Problem to solve - Read the listing and extract each line that includes the word "held".

Supplied data -
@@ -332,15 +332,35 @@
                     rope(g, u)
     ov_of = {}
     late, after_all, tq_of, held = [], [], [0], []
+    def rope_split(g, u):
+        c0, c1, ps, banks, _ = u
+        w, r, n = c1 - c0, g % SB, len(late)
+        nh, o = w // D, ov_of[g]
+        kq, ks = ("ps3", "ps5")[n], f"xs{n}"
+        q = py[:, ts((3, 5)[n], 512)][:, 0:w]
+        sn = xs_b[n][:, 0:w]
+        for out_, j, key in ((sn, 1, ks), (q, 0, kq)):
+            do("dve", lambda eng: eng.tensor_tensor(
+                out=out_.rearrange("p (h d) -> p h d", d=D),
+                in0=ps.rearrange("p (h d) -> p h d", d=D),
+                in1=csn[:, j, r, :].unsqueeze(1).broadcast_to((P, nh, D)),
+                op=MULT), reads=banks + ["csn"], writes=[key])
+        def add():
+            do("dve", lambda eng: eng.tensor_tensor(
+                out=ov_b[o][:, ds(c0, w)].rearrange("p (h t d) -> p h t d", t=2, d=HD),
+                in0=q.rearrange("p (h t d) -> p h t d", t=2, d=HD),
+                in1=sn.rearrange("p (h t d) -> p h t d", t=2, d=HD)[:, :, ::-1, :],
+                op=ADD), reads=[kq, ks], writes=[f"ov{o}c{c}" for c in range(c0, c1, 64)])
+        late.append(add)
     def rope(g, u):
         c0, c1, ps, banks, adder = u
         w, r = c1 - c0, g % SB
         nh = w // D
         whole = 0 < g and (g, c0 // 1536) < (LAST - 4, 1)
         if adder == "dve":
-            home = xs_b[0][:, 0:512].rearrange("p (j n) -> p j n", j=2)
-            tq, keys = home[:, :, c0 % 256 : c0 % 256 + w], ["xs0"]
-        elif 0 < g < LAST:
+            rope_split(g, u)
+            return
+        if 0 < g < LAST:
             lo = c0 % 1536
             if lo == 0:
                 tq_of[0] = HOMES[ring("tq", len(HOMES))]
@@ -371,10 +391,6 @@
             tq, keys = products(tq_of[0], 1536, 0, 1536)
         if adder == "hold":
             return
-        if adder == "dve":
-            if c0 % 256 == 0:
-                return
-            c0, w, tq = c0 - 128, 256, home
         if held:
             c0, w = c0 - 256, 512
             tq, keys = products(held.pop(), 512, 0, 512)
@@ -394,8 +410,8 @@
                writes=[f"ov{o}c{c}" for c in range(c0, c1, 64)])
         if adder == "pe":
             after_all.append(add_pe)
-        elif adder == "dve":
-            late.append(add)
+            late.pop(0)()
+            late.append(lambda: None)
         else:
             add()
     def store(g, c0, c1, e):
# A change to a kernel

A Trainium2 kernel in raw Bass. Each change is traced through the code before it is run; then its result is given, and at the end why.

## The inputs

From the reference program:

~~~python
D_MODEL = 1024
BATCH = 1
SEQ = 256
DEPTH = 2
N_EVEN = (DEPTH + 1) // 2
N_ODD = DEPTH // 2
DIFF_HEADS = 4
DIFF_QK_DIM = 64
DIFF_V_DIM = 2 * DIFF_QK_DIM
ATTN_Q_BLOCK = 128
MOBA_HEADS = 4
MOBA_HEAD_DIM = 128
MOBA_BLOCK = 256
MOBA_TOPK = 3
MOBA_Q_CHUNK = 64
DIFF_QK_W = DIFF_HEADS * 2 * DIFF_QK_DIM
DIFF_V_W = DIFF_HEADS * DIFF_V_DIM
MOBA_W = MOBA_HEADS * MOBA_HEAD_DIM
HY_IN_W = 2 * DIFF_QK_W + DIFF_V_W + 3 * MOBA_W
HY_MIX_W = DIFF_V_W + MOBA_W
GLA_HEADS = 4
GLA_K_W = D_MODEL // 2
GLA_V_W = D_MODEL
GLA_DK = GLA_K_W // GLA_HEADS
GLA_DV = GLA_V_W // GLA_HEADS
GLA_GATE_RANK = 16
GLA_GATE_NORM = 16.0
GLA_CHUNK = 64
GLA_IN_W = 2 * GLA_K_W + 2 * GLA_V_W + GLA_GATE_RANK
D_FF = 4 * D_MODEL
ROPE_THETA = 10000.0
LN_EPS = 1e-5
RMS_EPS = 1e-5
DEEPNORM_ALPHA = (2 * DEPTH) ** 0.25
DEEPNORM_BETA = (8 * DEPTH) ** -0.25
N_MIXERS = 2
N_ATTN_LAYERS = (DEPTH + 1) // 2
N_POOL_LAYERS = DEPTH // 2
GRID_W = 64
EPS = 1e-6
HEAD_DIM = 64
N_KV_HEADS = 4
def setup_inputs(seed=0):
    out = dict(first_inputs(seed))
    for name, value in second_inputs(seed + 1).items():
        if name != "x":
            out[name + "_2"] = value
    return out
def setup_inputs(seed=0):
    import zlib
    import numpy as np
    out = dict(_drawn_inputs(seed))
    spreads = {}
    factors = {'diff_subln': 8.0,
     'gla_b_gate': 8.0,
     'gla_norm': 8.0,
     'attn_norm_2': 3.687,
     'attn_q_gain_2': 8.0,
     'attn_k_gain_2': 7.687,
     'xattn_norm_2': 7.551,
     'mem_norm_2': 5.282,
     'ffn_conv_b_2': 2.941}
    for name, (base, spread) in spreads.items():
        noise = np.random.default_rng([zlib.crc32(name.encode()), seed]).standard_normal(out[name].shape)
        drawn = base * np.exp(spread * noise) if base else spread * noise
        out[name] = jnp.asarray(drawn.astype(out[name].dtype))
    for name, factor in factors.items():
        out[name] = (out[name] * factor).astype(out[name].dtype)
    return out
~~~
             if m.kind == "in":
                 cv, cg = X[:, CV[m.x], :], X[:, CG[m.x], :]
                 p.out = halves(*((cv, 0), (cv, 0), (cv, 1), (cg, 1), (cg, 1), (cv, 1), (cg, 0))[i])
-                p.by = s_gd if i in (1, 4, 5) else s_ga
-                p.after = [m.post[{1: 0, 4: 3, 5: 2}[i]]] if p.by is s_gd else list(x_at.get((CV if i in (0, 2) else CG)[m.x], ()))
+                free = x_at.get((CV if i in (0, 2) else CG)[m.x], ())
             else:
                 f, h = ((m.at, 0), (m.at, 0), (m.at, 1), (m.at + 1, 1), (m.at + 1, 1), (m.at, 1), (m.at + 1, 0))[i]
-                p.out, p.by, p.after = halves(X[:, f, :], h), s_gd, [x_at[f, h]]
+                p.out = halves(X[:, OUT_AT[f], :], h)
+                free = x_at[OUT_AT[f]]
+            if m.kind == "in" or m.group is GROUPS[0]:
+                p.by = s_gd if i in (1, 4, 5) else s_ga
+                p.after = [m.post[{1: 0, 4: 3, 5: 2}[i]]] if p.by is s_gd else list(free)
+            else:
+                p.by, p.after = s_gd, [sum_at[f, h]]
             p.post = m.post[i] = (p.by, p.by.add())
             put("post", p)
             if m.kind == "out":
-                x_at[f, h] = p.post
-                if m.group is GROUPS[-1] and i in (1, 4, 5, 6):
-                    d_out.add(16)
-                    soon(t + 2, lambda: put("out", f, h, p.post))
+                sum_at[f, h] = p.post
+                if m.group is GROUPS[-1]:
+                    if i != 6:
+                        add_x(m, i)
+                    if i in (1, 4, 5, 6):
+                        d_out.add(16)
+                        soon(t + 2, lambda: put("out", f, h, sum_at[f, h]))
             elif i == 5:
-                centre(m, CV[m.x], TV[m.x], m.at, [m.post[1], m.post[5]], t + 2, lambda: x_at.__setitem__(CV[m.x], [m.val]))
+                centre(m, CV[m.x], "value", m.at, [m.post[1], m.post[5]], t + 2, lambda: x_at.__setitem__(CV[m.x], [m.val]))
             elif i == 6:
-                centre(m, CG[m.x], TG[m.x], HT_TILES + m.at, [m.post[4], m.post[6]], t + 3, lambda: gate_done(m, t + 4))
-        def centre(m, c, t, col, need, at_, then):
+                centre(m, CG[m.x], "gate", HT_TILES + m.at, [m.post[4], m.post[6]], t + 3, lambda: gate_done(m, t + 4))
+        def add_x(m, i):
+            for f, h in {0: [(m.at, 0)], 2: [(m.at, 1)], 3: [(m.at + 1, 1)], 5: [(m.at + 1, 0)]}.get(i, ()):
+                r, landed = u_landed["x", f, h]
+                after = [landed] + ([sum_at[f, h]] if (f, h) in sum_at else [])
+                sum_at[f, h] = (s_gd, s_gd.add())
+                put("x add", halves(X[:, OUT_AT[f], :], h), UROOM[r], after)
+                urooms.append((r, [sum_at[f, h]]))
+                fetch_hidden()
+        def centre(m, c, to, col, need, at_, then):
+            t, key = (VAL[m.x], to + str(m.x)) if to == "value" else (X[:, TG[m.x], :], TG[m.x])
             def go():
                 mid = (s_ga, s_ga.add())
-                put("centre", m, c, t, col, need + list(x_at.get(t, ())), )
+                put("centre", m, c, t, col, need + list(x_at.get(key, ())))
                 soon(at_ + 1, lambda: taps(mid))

Written answer -
     late, after_all, tq_of, held = [], [], [0], []
         if held:
             tq, keys = products(held.pop(), 512, 0, 512)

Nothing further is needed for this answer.